| TASK INSTRUCTIONS |
Within these entries, which lines include the string "earlier"? Copy each one.

TASK DATA section start

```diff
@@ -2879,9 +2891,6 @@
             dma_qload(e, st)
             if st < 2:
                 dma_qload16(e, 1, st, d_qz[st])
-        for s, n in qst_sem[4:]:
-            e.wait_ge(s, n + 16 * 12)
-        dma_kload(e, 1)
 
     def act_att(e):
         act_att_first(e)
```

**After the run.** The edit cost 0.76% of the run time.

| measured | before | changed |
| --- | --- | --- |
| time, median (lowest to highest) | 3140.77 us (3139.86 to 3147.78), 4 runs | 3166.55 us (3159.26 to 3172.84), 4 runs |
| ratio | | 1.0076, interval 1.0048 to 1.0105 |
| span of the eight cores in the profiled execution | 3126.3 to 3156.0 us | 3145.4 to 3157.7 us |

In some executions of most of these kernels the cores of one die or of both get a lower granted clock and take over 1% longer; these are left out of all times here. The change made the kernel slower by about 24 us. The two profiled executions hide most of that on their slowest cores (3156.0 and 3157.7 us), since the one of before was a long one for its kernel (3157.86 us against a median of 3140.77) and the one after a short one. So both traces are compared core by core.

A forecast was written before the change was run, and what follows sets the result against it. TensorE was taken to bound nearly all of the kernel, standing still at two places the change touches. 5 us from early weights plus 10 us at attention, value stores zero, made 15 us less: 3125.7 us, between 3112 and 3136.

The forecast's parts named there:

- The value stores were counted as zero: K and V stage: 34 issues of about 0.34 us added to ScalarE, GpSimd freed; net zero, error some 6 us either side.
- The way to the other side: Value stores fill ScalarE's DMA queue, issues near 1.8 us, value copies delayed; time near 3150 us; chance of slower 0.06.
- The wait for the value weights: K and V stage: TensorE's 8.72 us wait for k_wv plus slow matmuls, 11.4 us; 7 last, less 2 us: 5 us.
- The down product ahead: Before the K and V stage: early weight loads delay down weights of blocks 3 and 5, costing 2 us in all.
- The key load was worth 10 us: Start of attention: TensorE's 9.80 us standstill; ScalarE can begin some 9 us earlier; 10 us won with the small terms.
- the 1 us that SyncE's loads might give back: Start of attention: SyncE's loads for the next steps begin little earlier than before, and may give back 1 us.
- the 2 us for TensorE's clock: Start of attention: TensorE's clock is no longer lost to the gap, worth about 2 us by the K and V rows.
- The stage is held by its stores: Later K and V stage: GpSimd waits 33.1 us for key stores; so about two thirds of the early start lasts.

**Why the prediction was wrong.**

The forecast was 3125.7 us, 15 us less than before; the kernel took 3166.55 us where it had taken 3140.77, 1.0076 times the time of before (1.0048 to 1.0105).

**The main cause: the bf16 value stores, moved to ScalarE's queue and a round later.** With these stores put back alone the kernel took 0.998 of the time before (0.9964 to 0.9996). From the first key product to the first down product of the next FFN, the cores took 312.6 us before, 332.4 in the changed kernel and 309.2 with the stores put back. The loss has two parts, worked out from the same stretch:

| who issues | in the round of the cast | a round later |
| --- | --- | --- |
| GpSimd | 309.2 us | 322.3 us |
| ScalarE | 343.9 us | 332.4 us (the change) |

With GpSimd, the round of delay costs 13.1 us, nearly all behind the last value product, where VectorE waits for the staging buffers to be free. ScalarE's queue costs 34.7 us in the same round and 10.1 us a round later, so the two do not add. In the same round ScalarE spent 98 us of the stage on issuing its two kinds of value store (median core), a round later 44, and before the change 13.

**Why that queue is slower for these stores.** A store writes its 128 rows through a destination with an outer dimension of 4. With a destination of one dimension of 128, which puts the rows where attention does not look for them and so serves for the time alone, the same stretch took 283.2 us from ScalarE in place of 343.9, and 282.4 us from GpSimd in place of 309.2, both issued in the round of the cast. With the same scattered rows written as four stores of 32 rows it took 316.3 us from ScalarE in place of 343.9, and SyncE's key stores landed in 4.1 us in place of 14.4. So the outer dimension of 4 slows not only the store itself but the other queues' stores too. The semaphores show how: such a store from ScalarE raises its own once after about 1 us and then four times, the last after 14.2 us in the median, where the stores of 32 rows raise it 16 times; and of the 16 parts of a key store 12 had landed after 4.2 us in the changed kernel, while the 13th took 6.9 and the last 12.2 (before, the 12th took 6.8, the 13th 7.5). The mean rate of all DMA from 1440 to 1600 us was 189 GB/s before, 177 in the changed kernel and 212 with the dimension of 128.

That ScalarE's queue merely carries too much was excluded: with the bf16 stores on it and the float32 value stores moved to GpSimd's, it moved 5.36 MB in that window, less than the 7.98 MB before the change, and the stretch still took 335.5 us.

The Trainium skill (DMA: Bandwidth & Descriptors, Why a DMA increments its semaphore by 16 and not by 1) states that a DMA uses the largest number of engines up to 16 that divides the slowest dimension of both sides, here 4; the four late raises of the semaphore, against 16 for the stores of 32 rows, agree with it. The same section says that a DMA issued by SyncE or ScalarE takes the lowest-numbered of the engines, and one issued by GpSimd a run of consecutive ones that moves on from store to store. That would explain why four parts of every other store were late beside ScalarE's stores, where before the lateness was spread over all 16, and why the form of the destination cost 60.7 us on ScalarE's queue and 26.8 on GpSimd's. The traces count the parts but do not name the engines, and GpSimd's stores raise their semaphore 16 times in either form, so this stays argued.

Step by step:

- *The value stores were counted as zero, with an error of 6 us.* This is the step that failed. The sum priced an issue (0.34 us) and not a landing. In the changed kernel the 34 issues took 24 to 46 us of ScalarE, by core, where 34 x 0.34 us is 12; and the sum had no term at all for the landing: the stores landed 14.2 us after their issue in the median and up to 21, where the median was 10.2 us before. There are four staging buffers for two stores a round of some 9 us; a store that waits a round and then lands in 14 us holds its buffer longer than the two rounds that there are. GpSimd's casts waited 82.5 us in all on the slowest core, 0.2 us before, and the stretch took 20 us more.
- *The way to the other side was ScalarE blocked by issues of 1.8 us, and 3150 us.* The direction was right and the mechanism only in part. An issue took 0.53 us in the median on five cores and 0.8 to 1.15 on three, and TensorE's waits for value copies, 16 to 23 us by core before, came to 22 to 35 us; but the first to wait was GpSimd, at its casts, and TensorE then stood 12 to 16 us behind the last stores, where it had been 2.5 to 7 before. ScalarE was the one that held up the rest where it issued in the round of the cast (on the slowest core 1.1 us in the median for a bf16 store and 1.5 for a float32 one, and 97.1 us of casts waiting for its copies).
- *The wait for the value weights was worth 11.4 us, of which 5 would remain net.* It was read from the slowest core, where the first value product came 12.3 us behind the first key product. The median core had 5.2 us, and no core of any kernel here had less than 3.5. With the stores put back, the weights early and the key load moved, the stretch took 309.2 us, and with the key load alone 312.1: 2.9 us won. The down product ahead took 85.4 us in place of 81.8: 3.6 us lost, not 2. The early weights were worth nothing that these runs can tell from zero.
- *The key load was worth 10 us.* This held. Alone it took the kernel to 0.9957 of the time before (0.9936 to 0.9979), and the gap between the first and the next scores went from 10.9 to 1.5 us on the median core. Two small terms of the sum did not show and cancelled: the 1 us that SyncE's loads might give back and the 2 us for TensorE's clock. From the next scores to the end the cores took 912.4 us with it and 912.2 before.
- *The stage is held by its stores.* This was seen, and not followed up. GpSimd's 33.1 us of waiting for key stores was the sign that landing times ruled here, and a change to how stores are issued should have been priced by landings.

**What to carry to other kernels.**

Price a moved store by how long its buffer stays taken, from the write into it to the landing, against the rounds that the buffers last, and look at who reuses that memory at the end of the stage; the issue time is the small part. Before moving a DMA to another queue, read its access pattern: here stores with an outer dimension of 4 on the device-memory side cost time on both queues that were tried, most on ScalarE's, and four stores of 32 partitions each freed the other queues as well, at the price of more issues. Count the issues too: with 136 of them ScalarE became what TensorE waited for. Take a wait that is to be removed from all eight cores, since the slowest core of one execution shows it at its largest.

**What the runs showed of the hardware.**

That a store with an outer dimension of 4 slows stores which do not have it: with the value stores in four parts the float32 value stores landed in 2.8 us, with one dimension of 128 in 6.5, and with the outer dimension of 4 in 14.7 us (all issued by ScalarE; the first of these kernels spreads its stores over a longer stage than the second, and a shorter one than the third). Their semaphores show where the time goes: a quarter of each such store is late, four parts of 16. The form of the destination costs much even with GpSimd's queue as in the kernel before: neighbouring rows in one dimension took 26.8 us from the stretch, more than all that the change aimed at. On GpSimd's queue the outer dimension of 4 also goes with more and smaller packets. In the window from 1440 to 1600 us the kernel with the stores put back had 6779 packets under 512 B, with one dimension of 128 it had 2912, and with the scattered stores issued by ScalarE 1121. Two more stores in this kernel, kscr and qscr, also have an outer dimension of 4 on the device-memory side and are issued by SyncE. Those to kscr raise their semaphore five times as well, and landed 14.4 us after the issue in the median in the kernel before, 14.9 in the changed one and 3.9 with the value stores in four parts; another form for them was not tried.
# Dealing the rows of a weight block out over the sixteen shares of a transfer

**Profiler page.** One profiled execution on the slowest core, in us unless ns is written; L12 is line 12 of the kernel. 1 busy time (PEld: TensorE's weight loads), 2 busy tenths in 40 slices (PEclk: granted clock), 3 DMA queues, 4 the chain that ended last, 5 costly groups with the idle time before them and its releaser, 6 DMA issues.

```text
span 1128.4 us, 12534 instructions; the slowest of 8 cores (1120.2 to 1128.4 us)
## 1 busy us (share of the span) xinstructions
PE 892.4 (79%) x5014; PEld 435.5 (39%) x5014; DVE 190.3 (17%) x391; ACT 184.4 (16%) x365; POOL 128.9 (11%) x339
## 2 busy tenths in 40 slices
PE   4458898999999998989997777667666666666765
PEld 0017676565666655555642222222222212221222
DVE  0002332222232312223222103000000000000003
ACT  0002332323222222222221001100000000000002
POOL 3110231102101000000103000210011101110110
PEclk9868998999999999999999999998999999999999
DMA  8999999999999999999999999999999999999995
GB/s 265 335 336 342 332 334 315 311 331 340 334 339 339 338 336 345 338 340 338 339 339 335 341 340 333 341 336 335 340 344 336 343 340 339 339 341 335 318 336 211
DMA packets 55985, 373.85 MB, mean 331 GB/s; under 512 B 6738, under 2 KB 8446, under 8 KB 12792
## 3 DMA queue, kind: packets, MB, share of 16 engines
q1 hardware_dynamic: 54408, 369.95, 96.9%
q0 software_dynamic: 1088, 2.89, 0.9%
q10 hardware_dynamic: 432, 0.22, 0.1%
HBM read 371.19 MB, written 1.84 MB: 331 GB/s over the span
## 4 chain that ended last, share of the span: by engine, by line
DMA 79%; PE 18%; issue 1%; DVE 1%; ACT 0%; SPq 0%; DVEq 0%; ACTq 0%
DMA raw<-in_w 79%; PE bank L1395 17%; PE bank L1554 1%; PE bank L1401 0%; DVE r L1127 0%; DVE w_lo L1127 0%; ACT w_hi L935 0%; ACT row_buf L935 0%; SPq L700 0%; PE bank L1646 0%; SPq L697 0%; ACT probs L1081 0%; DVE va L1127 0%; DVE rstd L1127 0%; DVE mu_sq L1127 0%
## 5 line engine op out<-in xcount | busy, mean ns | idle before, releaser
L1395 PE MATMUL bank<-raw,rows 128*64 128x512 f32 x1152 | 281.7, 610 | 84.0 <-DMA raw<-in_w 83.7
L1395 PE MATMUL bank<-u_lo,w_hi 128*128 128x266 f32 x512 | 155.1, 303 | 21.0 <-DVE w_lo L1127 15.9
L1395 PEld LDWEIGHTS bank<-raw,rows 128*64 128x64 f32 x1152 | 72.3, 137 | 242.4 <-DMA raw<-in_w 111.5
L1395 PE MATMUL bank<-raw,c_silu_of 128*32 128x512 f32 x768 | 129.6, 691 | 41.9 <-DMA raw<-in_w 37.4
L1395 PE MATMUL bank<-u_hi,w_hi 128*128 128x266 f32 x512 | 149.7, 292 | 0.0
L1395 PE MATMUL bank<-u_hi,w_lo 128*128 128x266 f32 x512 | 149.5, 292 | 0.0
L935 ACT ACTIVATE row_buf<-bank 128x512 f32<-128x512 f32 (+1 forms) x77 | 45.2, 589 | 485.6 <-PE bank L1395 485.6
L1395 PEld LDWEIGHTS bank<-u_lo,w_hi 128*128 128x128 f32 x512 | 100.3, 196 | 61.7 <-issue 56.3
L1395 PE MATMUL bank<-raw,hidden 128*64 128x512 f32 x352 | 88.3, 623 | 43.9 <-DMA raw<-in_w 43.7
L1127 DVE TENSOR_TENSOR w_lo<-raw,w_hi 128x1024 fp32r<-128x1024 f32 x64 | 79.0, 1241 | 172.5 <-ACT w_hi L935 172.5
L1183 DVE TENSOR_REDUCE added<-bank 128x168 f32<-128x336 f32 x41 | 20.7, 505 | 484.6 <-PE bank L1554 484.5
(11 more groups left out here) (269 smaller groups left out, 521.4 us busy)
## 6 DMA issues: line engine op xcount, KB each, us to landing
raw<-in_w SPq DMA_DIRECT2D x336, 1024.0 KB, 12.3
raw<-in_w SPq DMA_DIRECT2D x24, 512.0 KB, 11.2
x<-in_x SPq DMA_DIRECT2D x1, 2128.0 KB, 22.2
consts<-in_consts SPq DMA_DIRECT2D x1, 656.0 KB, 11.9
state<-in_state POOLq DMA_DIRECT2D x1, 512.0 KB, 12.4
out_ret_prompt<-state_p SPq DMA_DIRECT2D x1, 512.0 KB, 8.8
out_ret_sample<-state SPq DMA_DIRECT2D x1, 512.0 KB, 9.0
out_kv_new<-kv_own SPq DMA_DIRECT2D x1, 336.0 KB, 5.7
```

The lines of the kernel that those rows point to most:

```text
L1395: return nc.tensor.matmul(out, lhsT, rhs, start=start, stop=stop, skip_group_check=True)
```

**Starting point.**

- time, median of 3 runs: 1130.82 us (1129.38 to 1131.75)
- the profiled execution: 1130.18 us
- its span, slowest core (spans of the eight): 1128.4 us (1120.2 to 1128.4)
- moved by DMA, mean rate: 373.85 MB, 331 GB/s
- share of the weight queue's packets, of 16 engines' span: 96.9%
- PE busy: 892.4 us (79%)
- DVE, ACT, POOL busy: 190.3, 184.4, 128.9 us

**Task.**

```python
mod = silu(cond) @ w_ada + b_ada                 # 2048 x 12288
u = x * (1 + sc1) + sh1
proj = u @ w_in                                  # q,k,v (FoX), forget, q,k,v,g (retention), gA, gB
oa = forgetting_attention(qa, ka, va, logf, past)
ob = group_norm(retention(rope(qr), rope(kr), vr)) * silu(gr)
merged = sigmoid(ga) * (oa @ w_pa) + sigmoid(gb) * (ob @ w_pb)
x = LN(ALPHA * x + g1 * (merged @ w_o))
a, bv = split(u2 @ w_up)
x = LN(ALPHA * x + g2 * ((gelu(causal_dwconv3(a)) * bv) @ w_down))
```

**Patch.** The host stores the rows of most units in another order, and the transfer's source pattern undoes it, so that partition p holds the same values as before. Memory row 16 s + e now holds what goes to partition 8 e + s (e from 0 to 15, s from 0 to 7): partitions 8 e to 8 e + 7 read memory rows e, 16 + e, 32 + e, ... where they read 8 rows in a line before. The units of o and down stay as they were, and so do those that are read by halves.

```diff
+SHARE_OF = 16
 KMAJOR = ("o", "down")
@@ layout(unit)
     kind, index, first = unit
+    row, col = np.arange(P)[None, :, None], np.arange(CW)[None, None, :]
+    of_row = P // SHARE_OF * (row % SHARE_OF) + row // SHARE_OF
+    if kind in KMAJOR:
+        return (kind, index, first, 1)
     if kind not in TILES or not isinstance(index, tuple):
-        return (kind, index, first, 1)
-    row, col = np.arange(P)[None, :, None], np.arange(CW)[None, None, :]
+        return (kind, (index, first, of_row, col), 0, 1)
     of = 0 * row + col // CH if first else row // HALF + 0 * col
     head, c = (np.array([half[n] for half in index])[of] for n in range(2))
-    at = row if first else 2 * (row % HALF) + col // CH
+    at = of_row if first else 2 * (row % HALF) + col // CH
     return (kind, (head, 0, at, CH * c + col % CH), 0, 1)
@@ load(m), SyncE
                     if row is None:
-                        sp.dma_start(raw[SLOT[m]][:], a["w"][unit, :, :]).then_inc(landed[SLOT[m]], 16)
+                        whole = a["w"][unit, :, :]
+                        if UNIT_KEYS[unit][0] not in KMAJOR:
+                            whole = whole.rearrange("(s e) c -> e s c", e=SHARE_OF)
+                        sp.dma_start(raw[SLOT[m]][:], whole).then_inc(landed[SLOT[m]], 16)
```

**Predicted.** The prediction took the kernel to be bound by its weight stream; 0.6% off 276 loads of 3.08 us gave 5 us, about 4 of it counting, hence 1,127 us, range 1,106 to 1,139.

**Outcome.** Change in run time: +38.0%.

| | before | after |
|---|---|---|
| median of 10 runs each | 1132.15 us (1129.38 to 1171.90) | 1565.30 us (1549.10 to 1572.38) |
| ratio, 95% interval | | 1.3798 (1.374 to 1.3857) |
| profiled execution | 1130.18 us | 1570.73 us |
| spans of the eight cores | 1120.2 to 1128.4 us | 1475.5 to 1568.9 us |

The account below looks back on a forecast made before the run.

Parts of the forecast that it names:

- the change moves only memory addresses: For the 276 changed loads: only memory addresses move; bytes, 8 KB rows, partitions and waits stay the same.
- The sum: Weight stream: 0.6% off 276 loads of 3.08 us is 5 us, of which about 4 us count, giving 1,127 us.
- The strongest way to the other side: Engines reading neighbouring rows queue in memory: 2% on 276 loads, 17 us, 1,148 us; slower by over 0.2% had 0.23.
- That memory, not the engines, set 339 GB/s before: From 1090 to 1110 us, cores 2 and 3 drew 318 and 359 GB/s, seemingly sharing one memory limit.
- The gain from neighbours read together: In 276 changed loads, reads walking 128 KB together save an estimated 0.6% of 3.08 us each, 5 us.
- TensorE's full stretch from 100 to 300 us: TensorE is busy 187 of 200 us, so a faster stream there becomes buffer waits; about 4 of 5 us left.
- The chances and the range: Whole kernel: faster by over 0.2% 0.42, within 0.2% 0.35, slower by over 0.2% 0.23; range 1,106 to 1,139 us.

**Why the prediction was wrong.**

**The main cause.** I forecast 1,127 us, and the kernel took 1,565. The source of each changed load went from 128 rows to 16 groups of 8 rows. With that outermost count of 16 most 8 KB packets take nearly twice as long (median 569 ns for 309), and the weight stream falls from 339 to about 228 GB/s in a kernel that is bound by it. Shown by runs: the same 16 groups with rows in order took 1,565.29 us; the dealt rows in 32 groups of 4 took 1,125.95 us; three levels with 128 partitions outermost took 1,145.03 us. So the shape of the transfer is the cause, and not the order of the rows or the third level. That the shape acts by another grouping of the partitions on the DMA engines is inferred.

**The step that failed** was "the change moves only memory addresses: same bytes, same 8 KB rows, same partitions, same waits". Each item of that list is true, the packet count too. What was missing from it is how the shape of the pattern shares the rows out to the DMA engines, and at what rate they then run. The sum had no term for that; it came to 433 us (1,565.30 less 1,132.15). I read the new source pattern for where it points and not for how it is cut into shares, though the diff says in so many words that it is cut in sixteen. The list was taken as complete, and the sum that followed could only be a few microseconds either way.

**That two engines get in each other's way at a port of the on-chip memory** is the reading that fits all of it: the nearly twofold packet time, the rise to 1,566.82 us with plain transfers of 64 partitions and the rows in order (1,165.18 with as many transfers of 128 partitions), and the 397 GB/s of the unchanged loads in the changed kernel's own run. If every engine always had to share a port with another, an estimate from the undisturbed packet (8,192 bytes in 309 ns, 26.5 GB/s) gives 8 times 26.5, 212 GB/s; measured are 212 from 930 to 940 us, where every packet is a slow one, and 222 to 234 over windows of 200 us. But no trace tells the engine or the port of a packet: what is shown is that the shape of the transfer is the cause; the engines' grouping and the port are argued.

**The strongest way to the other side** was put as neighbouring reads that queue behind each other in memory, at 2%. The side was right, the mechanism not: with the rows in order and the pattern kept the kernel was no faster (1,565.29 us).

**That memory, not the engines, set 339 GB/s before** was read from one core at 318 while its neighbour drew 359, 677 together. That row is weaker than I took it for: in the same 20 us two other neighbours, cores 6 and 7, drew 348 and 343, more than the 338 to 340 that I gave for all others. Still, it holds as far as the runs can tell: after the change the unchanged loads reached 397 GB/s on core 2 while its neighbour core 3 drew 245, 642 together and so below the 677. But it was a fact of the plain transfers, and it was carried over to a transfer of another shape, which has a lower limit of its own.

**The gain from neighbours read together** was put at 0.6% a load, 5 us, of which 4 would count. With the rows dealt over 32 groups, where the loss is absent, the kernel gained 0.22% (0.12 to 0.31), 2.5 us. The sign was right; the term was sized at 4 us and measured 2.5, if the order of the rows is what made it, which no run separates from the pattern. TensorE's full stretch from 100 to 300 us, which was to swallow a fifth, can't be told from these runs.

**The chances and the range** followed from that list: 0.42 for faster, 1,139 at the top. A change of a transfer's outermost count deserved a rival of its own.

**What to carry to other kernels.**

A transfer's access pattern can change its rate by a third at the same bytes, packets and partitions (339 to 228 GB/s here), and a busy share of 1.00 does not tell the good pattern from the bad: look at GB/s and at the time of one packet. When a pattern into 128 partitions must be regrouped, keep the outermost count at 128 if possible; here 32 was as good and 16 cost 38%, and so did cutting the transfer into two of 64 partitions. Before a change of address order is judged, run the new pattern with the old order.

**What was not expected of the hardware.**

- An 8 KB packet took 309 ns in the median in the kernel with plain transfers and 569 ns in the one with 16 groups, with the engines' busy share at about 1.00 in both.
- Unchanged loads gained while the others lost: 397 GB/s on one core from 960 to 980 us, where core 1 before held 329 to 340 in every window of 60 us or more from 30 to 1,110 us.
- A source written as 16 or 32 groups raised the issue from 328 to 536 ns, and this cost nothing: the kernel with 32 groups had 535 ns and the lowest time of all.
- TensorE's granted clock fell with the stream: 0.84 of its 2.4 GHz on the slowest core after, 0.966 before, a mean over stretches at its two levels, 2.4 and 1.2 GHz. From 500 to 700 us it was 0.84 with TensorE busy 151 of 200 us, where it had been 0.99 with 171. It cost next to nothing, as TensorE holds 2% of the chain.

TASK DATA section end

| COMPLETED TASK |
- The key load was worth 10 us: Start of attention: TensorE's 9.80 us standstill; ScalarE can begin some 9 us earlier; 10 us won with the small terms.
- the 1 us that SyncE's loads might give back: Start of attention: SyncE's loads for the next steps begin little earlier than before, and may give back 1 us.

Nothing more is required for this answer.